ACTION ITEM. Restate word for word the lines in the listing below, starting at the line containing "norm_w: bfloat16 [2, 2048]" and ending at the line containing "final_norm_w: bfloat16 [2048]", both included; leave out the rest.

[Start of Attachment]

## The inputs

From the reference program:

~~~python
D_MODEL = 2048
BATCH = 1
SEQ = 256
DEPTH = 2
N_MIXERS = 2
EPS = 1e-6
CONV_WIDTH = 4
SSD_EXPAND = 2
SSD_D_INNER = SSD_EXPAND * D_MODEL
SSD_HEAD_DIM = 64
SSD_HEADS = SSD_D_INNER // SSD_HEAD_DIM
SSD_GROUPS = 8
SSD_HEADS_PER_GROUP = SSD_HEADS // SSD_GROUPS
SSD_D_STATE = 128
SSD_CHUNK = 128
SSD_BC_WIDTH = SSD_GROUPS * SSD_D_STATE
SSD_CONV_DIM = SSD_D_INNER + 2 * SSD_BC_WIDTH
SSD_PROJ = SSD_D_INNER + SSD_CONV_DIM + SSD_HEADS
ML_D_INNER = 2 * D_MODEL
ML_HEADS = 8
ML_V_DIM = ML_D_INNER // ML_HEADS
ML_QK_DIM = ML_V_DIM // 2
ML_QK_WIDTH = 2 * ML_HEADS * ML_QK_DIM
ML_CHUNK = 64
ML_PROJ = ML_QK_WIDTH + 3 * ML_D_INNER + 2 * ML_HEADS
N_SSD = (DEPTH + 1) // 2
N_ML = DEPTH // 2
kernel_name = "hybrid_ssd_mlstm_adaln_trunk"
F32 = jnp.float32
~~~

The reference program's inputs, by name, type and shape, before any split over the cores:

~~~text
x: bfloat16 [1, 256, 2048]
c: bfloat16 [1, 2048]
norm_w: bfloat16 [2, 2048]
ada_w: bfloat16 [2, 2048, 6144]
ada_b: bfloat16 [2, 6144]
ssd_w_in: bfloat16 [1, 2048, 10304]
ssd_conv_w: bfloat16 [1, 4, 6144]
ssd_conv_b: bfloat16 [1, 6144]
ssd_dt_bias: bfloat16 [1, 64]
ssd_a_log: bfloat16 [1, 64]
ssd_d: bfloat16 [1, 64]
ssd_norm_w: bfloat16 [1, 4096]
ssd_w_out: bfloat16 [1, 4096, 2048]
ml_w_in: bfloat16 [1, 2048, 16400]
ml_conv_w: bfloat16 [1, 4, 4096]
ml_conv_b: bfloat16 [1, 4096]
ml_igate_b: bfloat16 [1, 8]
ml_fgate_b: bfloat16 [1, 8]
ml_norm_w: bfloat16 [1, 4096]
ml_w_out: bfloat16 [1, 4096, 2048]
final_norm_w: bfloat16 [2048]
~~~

[End of Attachment]

TASK ANSWER.
norm_w: bfloat16 [2, 2048]
ada_w: bfloat16 [2, 2048, 6144]
ada_b: bfloat16 [2, 6144]
ssd_w_in: bfloat16 [1, 2048, 10304]
ssd_conv_w: bfloat16 [1, 4, 6144]
ssd_conv_b: bfloat16 [1, 6144]
ssd_dt_bias: bfloat16 [1, 64]
ssd_a_log: bfloat16 [1, 64]
ssd_d: bfloat16 [1, 64]
ssd_norm_w: bfloat16 [1, 4096]
ssd_w_out: bfloat16 [1, 4096, 2048]
ml_w_in: bfloat16 [1, 2048, 16400]
ml_conv_w: bfloat16 [1, 4, 4096]
ml_conv_b: bfloat16 [1, 4096]
ml_igate_b: bfloat16 [1, 8]
ml_fgate_b: bfloat16 [1, 8]
ml_norm_w: bfloat16 [1, 4096]
ml_w_out: bfloat16 [1, 4096, 2048]
final_norm_w: bfloat16 [2048]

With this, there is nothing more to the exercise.